## ACTIVITY
Exactly as they appear below, repeat the lines from the one with "start=(k == 0" through the one with "done = tile_products(s, s, hi, lo, k, KT, k", and no others.

+++

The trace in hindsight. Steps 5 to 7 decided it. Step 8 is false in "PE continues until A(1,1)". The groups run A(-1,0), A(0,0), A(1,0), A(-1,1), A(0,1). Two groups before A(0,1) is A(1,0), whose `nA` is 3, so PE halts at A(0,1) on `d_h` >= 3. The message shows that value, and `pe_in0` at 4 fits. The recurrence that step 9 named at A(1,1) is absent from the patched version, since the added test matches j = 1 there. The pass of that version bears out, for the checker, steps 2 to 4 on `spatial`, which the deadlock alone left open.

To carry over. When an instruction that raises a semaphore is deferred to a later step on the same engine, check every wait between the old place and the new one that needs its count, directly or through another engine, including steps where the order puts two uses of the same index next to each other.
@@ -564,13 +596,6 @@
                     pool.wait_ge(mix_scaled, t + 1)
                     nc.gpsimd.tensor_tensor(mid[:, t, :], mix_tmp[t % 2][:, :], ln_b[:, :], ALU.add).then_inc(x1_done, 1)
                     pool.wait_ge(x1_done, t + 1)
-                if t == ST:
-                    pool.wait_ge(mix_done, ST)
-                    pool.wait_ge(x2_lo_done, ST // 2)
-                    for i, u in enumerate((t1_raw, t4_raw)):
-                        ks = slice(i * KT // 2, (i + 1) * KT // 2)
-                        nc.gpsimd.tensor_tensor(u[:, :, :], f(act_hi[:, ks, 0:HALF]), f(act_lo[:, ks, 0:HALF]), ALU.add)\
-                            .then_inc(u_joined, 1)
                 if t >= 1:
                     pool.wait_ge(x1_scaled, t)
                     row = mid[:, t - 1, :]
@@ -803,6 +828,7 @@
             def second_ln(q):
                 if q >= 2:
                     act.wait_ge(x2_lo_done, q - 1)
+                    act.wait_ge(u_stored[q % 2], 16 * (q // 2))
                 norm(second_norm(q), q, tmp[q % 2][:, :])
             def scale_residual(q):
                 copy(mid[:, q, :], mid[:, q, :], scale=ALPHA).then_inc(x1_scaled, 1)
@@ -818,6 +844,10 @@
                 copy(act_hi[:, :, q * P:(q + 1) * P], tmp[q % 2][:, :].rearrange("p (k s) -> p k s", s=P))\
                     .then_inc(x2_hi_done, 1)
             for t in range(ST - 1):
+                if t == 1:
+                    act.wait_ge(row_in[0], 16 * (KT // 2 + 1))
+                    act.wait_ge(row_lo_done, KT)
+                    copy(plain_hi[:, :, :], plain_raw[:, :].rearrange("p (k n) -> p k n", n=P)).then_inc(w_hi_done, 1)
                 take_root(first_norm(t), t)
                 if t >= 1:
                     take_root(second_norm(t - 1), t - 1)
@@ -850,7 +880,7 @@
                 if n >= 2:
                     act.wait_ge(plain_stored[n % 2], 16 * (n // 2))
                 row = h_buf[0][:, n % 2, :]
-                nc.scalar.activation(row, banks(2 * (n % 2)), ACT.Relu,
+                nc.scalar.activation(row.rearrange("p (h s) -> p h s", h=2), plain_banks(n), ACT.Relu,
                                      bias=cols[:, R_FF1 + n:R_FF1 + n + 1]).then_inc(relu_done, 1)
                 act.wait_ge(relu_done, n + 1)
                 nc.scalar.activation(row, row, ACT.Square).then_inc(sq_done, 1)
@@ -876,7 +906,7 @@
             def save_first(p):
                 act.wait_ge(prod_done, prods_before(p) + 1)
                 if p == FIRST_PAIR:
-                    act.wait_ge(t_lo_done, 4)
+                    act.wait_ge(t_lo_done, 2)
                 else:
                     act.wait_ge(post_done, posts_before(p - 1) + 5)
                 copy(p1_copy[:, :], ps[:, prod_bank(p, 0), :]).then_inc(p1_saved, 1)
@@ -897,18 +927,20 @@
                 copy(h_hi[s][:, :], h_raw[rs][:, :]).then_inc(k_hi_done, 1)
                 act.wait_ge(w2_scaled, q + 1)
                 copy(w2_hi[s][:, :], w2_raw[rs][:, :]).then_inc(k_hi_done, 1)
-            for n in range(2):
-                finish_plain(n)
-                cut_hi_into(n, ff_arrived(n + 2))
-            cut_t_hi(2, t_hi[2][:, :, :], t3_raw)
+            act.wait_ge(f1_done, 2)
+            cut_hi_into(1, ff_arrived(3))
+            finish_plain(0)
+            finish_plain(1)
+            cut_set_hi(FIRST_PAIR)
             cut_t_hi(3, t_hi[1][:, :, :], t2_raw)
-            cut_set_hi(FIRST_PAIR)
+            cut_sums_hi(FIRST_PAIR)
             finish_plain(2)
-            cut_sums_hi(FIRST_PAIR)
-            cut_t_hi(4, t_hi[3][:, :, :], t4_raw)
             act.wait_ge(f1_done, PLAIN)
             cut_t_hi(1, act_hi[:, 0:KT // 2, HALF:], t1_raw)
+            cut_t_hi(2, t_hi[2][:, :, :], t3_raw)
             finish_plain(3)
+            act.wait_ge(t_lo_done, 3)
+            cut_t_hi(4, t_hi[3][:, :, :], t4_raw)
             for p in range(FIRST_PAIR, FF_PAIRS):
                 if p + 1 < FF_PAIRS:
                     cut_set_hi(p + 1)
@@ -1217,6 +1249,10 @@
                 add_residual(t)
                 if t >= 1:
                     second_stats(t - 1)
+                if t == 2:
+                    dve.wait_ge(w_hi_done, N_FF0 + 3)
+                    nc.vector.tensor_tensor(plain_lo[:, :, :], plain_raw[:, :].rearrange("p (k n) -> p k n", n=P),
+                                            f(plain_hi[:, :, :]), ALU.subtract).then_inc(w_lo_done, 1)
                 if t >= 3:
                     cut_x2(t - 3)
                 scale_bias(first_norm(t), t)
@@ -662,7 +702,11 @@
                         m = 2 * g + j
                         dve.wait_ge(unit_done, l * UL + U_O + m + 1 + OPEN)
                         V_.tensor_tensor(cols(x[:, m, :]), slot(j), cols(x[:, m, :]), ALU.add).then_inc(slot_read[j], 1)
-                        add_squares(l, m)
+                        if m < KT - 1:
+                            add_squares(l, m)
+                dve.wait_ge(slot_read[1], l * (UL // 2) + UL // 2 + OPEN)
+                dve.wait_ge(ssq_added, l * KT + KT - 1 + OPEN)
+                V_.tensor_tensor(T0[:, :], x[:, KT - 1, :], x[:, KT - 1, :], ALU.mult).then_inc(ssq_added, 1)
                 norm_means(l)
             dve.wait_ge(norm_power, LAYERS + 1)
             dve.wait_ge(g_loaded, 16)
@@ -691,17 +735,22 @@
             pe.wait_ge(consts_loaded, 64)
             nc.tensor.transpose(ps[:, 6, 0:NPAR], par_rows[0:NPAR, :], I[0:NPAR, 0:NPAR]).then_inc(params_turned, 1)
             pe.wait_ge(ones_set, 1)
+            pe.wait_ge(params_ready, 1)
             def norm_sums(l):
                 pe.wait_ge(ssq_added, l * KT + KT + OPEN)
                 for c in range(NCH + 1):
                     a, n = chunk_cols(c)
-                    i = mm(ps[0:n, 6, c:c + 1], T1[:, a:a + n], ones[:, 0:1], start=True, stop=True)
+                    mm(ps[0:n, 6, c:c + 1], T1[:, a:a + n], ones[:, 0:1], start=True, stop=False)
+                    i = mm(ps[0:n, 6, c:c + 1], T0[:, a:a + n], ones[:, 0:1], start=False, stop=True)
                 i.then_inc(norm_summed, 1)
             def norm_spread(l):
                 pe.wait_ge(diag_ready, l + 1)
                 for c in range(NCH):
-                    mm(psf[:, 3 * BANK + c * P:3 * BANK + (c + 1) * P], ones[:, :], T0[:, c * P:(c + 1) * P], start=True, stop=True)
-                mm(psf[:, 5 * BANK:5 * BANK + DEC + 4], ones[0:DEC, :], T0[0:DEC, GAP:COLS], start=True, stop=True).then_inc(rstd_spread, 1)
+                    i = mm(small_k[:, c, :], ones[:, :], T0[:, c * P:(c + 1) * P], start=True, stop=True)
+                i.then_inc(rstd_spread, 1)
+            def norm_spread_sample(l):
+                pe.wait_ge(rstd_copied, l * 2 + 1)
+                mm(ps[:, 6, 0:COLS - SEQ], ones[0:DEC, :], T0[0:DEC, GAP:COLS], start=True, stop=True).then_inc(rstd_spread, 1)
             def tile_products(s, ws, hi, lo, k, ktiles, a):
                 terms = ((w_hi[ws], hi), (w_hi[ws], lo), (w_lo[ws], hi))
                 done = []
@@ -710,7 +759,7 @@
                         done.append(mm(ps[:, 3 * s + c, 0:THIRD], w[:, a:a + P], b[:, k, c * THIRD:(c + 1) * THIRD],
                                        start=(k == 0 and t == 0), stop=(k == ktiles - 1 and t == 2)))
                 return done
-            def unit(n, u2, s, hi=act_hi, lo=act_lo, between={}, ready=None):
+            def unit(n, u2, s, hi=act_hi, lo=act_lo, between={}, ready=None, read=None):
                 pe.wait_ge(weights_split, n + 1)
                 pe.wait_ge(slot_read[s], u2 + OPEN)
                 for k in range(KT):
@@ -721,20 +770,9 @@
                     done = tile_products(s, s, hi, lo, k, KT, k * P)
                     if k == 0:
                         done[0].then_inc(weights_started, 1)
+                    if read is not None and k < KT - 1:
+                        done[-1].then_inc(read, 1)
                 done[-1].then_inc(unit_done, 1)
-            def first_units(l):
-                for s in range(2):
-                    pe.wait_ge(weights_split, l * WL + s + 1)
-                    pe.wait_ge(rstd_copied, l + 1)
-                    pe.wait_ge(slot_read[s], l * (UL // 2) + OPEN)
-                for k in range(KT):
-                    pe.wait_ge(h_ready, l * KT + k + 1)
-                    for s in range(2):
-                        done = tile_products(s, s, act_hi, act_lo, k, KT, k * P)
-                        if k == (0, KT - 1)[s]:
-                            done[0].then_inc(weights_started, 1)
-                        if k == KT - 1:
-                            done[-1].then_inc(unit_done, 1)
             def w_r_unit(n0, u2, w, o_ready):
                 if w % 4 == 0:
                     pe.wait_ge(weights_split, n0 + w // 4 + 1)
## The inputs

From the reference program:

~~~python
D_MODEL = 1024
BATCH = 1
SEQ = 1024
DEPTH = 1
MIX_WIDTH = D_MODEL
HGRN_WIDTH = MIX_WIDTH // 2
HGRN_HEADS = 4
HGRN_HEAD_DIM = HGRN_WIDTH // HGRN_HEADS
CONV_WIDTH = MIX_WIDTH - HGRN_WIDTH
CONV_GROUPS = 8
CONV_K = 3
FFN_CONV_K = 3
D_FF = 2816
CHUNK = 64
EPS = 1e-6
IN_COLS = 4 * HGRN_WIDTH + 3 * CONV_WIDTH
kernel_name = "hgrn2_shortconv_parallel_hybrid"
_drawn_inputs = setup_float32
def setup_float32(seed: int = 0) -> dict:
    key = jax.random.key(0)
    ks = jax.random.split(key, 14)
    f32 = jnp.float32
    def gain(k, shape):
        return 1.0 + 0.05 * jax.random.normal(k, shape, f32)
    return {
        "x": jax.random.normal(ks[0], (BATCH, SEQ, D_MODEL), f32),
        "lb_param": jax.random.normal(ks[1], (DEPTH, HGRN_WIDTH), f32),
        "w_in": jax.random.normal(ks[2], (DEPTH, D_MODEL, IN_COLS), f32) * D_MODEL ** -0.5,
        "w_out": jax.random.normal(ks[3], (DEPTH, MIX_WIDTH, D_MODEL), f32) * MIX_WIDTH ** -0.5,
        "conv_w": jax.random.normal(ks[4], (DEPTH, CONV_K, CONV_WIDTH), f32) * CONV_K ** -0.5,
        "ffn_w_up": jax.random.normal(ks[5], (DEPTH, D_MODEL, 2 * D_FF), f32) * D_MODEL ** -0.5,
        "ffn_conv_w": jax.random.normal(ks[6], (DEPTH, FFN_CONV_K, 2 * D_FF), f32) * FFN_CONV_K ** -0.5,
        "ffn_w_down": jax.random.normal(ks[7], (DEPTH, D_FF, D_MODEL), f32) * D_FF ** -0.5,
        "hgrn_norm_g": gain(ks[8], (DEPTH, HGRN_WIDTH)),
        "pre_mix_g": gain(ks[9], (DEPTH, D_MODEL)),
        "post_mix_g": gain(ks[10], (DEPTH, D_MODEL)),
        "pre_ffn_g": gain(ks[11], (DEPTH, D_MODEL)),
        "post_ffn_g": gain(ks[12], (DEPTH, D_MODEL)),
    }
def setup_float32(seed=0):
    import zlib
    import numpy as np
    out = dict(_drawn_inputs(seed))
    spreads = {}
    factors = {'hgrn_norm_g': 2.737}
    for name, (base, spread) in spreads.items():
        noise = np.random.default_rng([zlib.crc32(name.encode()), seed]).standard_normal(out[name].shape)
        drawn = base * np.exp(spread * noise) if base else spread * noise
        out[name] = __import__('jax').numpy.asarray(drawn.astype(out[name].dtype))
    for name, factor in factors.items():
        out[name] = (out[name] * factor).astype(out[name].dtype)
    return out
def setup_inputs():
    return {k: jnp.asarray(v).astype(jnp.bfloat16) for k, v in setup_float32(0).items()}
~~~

+++

## ANSWER TO THIS PROBLEM
                                        start=(k == 0 and t == 0), stop=(k == ktiles - 1 and t == 2)))
                 return done
-            def unit(n, u2, s, hi=act_hi, lo=act_lo, between={}, ready=None):
+            def unit(n, u2, s, hi=act_hi, lo=act_lo, between={}, ready=None, read=None):
                 pe.wait_ge(weights_split, n + 1)
                 pe.wait_ge(slot_read[s], u2 + OPEN)
                 for k in range(KT):
@@ -721,20 +770,9 @@
                     done = tile_products(s, s, hi, lo, k, KT, k * P)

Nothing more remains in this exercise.